[Stored records]
▽
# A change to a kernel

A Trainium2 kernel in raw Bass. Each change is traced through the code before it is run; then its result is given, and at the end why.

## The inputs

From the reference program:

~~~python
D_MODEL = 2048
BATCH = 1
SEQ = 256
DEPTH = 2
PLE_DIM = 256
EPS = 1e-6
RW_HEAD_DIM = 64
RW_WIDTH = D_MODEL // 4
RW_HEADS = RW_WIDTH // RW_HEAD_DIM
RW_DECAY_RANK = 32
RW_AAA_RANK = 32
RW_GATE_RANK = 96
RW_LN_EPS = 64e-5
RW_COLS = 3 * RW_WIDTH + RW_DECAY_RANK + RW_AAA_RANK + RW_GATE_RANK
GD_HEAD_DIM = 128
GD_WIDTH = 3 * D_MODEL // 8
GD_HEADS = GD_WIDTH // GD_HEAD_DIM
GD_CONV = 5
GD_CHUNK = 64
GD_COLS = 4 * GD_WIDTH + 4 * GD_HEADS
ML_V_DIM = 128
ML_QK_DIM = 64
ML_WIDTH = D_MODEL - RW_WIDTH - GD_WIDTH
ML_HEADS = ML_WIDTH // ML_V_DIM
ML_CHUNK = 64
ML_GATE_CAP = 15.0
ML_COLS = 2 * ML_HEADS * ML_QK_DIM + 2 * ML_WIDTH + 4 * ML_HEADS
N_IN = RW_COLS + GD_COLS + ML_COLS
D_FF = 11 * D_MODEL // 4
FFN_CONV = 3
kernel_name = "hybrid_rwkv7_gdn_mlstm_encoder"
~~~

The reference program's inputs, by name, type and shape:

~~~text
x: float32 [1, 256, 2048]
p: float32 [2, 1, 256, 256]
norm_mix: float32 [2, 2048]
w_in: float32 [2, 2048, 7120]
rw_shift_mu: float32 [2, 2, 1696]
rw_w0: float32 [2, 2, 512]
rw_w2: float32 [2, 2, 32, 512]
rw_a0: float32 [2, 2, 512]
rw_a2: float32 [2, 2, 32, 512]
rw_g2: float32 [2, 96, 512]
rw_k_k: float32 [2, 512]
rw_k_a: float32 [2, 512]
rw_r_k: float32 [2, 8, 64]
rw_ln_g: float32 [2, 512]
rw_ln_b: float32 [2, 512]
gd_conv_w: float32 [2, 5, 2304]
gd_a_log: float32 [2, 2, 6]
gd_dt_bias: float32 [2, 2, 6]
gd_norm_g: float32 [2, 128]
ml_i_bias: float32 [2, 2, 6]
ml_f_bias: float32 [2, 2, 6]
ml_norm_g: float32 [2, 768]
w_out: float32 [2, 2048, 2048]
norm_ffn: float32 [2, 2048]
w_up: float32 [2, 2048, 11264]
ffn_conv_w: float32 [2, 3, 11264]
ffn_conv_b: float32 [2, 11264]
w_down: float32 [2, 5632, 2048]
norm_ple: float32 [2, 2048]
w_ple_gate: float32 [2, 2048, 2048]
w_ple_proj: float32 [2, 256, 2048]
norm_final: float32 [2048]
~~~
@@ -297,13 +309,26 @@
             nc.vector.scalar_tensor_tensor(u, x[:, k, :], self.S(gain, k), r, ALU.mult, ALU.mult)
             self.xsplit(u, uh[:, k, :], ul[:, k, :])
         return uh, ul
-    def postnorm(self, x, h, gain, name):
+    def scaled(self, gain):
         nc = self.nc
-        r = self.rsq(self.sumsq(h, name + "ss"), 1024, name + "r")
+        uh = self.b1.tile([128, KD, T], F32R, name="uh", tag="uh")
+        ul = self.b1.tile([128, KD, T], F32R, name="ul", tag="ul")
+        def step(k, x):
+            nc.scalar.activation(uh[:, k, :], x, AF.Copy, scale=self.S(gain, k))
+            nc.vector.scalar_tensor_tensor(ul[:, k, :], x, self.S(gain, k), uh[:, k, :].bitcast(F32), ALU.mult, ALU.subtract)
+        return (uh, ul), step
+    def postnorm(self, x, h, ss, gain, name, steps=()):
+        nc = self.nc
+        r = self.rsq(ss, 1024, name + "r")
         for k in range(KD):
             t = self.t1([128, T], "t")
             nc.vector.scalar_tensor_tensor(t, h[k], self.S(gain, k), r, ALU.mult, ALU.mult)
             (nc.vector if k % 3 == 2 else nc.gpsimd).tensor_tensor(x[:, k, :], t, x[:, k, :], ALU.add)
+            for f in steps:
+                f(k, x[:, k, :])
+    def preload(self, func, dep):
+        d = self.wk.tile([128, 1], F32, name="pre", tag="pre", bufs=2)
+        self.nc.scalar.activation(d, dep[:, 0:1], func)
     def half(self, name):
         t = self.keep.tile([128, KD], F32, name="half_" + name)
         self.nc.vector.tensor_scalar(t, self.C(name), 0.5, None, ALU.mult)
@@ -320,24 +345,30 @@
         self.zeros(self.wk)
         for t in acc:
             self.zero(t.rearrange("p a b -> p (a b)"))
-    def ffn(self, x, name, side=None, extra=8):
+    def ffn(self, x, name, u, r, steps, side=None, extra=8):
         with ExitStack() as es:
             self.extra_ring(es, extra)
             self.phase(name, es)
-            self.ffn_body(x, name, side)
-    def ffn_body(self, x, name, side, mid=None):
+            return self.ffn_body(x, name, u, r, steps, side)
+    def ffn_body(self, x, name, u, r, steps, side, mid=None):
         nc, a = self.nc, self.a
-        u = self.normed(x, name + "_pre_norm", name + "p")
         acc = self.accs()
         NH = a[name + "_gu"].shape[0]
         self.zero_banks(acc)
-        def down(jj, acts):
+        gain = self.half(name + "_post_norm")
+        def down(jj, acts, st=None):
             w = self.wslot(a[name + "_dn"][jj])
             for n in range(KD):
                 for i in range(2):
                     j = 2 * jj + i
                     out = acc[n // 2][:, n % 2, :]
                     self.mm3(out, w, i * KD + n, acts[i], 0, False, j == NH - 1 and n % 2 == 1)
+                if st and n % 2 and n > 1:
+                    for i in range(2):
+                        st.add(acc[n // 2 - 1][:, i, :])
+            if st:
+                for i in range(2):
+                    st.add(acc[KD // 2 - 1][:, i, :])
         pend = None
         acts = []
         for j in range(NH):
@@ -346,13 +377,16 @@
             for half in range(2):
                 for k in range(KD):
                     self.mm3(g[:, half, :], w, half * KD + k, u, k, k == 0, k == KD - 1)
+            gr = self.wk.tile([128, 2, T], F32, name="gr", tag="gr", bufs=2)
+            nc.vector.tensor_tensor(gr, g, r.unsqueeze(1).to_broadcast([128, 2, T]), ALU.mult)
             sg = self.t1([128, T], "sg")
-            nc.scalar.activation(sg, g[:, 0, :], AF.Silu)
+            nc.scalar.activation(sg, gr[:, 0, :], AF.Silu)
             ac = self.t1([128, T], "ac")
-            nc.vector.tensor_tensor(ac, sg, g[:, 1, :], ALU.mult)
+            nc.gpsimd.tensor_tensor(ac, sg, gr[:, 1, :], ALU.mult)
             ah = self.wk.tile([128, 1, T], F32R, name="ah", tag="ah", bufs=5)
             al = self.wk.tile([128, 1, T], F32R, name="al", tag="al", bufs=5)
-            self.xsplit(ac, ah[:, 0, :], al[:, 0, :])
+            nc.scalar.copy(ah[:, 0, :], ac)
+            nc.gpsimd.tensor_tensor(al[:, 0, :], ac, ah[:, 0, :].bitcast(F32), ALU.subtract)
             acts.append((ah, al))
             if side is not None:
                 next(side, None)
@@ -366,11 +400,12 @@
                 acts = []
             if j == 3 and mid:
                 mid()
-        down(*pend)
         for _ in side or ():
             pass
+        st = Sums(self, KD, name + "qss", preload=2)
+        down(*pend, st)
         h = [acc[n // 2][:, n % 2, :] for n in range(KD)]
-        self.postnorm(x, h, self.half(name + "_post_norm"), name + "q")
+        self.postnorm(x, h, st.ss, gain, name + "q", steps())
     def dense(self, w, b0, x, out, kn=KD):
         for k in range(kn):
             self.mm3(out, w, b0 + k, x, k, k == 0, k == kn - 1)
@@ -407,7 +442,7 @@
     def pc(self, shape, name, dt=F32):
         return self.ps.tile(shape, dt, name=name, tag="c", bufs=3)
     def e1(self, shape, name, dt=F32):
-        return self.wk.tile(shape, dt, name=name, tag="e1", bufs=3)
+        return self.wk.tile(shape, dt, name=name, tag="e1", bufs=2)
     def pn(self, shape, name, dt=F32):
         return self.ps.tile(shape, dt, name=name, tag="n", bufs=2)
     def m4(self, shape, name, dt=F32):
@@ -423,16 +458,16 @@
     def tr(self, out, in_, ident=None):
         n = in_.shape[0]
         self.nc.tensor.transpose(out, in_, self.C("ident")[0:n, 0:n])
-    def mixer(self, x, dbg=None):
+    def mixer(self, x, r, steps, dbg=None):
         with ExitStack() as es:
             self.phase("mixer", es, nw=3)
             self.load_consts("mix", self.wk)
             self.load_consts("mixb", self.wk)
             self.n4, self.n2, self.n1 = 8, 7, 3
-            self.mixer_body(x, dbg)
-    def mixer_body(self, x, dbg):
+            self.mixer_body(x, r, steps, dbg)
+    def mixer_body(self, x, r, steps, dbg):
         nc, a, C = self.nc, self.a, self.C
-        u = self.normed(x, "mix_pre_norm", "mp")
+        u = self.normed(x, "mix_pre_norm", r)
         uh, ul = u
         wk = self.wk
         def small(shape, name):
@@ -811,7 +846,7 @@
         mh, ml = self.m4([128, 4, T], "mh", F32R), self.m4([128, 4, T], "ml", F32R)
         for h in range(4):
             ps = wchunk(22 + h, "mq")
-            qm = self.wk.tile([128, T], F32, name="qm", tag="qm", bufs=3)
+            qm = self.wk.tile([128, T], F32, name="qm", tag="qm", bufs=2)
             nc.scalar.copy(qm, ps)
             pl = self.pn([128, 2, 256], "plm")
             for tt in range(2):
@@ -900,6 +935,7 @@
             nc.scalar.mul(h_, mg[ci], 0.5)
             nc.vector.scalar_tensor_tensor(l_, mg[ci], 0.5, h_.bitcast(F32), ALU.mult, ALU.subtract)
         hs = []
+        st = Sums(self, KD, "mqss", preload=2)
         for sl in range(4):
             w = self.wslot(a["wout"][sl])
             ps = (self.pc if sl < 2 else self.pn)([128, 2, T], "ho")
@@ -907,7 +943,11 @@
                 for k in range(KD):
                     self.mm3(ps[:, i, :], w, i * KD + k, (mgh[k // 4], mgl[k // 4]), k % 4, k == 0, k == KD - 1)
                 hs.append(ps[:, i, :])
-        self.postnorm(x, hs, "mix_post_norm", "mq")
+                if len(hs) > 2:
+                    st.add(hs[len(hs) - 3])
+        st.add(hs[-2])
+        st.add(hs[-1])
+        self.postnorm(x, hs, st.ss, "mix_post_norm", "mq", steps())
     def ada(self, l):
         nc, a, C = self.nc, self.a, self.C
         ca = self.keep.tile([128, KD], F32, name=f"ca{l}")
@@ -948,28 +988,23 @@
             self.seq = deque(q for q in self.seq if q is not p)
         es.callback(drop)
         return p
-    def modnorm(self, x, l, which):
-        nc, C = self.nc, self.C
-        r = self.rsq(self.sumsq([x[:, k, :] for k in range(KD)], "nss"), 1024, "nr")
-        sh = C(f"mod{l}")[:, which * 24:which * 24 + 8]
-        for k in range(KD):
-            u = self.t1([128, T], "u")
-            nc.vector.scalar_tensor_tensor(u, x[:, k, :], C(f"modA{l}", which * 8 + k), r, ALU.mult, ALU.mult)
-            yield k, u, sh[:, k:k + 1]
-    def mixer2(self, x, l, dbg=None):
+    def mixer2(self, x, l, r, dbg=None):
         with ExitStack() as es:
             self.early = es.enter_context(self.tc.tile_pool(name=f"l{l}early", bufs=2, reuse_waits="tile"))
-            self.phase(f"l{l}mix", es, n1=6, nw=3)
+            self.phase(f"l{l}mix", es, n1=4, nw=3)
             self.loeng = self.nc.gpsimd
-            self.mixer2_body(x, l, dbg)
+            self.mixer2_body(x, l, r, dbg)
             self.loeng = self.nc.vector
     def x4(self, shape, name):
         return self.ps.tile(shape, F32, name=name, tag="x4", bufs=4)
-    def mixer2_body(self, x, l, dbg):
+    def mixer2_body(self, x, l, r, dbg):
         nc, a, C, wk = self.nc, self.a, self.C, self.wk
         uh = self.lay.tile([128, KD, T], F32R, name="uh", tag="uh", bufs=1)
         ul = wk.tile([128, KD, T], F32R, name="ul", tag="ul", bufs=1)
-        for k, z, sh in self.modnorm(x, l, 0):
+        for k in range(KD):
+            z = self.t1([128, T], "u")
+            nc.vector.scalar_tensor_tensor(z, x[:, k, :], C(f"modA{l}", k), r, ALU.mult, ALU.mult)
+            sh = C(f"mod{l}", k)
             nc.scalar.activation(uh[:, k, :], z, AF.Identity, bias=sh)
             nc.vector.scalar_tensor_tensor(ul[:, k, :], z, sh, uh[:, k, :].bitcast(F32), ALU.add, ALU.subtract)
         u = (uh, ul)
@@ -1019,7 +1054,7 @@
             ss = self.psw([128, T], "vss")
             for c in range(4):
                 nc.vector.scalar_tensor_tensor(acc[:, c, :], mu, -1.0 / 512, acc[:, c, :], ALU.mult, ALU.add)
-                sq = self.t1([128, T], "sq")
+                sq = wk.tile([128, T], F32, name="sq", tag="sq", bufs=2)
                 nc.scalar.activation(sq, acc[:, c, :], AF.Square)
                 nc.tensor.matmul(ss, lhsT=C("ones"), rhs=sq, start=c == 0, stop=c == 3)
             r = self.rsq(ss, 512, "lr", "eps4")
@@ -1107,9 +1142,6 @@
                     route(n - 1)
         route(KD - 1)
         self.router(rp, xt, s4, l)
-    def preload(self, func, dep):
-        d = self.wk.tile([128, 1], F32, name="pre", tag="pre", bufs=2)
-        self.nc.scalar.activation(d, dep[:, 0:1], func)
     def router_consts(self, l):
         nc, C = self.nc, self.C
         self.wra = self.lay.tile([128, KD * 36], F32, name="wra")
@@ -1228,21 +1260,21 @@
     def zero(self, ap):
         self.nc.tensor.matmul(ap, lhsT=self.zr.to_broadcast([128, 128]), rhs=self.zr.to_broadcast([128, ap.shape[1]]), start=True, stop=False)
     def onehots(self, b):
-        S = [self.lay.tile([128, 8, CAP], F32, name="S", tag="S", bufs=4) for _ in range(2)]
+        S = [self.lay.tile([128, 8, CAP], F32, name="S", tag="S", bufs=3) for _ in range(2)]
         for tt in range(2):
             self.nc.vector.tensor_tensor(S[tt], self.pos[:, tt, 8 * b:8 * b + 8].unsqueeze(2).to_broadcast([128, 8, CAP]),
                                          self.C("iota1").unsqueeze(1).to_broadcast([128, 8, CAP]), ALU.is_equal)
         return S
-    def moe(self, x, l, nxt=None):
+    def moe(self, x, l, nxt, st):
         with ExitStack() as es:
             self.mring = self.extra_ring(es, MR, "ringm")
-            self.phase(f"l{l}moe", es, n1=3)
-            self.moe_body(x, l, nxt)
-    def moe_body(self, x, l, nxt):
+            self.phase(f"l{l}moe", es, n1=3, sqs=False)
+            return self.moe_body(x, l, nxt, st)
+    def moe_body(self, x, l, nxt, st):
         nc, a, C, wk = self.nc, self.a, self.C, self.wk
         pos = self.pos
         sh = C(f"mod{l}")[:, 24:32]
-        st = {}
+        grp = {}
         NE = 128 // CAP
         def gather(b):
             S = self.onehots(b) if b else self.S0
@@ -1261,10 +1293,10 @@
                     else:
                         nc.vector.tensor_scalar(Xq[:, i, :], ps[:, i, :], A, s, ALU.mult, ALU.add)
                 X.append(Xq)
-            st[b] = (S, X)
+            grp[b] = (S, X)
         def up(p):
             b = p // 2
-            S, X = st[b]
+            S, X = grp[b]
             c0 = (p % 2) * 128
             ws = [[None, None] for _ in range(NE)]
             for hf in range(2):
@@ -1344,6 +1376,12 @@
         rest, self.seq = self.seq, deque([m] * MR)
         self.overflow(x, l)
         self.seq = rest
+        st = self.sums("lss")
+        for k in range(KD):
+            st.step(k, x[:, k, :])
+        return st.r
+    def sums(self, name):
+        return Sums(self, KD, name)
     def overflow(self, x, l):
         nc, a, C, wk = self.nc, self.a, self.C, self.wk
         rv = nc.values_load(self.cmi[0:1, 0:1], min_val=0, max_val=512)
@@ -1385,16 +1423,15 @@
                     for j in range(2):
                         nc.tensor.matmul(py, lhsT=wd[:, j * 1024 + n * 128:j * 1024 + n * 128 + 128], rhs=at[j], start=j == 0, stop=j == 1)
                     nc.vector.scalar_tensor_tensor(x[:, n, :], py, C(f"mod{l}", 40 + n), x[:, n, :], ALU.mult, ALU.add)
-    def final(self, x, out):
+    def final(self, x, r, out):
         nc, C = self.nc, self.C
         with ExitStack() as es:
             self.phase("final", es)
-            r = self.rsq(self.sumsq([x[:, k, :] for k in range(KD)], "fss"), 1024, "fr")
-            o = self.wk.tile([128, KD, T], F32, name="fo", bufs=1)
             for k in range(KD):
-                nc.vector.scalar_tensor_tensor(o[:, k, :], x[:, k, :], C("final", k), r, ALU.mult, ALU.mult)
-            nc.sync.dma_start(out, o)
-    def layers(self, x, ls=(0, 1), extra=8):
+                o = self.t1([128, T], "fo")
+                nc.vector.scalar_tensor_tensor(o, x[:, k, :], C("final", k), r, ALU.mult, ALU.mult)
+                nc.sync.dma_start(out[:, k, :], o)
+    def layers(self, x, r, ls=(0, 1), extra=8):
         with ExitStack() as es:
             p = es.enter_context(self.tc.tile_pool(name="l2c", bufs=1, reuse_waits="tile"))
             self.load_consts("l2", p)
△
▽
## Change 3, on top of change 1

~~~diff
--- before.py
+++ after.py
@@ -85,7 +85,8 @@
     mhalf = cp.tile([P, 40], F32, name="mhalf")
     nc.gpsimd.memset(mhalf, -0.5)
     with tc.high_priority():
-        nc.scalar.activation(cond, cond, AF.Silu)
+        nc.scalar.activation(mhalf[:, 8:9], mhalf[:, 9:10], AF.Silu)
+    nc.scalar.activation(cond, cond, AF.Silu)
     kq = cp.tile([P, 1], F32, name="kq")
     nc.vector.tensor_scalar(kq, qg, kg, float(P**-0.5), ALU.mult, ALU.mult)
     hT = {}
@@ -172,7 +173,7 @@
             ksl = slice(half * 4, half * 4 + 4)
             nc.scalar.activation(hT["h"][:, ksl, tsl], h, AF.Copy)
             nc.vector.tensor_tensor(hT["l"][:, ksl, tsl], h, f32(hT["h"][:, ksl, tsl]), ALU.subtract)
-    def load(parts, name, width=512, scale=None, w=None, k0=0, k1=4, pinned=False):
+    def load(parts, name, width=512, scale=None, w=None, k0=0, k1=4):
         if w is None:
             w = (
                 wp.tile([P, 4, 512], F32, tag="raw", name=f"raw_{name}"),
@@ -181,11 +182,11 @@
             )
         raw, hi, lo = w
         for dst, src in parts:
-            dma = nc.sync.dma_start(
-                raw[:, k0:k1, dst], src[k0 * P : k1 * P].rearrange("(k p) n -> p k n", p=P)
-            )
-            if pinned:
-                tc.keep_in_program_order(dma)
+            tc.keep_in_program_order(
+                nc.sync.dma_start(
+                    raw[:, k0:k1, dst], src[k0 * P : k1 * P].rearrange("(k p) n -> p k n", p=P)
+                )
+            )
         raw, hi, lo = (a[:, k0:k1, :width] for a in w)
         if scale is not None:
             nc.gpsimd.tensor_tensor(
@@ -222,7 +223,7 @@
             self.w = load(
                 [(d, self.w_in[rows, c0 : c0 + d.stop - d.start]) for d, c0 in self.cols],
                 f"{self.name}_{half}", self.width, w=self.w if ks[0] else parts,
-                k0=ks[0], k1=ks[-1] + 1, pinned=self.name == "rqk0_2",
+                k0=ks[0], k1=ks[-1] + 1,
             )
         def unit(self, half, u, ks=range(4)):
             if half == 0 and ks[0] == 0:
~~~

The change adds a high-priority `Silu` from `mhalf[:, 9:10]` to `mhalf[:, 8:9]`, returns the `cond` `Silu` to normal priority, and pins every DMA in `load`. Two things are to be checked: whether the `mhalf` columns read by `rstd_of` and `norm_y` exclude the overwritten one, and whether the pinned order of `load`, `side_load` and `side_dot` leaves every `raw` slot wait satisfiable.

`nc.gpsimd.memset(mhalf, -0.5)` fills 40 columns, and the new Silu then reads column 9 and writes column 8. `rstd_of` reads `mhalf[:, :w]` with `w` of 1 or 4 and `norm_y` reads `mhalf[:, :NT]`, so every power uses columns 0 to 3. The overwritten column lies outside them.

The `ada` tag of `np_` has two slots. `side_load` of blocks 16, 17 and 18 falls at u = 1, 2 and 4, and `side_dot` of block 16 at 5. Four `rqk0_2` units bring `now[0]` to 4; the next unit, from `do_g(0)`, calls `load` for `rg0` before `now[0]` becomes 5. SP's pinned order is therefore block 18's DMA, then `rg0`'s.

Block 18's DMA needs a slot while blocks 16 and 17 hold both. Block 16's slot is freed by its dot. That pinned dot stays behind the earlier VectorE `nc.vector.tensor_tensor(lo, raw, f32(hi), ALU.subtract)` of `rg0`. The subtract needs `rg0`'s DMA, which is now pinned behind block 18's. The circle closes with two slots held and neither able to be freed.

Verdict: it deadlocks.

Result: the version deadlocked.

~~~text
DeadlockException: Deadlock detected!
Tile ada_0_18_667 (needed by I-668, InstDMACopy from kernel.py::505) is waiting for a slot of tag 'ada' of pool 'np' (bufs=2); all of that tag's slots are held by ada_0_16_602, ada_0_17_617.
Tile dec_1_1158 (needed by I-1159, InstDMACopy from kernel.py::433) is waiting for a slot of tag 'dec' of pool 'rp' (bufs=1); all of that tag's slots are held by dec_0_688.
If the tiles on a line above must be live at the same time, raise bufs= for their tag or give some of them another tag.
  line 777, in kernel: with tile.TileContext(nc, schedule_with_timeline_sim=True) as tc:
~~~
△
TASK DIRECTIONS: What you return should be exactly the lines above, starting at the one with "RW_AAA_RANK = 32" and ending at the one with "ML_QK_DIM = 64", and nothing else.

RESPONSE AREA:
RW_AAA_RANK = 32
RW_GATE_RANK = 96
RW_LN_EPS = 64e-5
RW_COLS = 3 * RW_WIDTH + RW_DECAY_RANK + RW_AAA_RANK + RW_GATE_RANK
GD_HEAD_DIM = 128
GD_WIDTH = 3 * D_MODEL // 8
GD_HEADS = GD_WIDTH // GD_HEAD_DIM
GD_CONV = 5
GD_CHUNK = 64
GD_COLS = 4 * GD_WIDTH + 4 * GD_HEADS
ML_V_DIM = 128
ML_QK_DIM = 64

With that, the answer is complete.